======== DATA RECORDS

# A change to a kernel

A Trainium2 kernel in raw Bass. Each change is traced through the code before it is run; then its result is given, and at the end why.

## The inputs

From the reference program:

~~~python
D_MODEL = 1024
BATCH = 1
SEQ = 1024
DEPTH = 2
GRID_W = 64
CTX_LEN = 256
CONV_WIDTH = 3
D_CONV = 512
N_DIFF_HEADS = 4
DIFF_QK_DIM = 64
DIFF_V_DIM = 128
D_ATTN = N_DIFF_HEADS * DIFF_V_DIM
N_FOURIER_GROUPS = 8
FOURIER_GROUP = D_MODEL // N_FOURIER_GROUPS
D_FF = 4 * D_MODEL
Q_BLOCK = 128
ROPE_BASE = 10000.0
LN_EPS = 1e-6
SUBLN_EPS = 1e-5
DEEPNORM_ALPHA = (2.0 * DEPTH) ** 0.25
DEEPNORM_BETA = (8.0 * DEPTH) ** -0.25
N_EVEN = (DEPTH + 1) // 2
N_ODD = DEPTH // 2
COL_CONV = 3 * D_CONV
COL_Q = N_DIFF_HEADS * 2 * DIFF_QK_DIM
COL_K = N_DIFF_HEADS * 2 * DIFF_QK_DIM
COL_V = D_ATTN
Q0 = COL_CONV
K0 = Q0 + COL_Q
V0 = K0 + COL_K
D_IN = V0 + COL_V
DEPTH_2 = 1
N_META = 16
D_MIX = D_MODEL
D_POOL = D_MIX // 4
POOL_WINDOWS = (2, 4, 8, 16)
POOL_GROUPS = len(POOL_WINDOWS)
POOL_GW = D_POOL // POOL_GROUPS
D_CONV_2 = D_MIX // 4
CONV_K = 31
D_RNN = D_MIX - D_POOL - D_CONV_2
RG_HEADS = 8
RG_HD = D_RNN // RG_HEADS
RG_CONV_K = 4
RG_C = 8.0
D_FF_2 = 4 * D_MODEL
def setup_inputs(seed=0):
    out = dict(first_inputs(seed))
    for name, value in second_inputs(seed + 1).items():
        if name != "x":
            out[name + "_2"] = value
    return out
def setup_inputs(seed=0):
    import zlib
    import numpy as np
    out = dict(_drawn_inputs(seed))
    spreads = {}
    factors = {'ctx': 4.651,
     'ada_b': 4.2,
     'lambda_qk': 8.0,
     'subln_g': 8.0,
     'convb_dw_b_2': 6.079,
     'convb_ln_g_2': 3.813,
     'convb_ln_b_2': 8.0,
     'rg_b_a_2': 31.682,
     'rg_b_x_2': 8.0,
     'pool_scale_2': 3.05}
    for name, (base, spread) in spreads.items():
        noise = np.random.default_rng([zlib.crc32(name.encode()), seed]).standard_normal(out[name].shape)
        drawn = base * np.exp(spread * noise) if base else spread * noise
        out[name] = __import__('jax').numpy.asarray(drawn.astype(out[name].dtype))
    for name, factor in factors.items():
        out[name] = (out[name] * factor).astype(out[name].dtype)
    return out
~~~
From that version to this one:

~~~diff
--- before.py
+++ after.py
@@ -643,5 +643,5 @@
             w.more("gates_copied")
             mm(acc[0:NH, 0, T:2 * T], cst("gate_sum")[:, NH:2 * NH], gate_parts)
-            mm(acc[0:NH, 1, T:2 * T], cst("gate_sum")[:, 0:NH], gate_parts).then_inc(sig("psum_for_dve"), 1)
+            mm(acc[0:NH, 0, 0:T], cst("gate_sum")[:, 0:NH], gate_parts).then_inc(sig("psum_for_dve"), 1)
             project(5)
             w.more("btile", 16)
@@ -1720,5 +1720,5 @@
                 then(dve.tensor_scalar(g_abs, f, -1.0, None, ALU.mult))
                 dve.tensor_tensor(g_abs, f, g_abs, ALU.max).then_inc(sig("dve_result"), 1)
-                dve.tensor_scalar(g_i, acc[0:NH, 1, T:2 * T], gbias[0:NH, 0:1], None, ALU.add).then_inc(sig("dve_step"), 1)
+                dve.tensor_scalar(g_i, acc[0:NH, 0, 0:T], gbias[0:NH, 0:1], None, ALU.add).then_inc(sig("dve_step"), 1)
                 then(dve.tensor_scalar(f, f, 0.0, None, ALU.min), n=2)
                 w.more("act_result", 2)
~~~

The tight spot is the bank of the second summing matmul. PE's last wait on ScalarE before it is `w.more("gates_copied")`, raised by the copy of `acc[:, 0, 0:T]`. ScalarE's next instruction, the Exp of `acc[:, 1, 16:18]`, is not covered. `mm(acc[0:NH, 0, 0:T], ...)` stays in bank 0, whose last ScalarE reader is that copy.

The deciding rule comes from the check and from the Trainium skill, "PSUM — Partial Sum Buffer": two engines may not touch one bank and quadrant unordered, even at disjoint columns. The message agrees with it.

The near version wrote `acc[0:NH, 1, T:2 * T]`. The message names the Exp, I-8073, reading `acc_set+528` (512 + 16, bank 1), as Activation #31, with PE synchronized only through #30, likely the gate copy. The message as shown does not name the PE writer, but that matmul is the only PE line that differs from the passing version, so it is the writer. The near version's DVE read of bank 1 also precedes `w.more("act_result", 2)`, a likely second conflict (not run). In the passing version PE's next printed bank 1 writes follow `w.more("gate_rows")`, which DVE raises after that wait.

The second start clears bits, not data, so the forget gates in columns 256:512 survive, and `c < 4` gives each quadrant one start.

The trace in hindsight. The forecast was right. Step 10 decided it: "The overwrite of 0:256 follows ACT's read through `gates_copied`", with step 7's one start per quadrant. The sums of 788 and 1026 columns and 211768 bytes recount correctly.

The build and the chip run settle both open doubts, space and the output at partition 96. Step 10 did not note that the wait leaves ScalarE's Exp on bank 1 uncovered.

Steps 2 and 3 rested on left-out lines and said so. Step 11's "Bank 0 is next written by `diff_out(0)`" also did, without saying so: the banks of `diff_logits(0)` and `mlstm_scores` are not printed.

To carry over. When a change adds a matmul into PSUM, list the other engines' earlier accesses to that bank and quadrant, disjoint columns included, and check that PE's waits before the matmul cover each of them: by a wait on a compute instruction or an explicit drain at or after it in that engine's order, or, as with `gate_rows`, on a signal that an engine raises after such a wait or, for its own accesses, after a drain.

================

Copy the lines that hold the word "numpy". Take them from the records above.

    import numpy as np
        out[name] = __import__('jax').numpy.asarray(drawn.astype(out[name].dtype))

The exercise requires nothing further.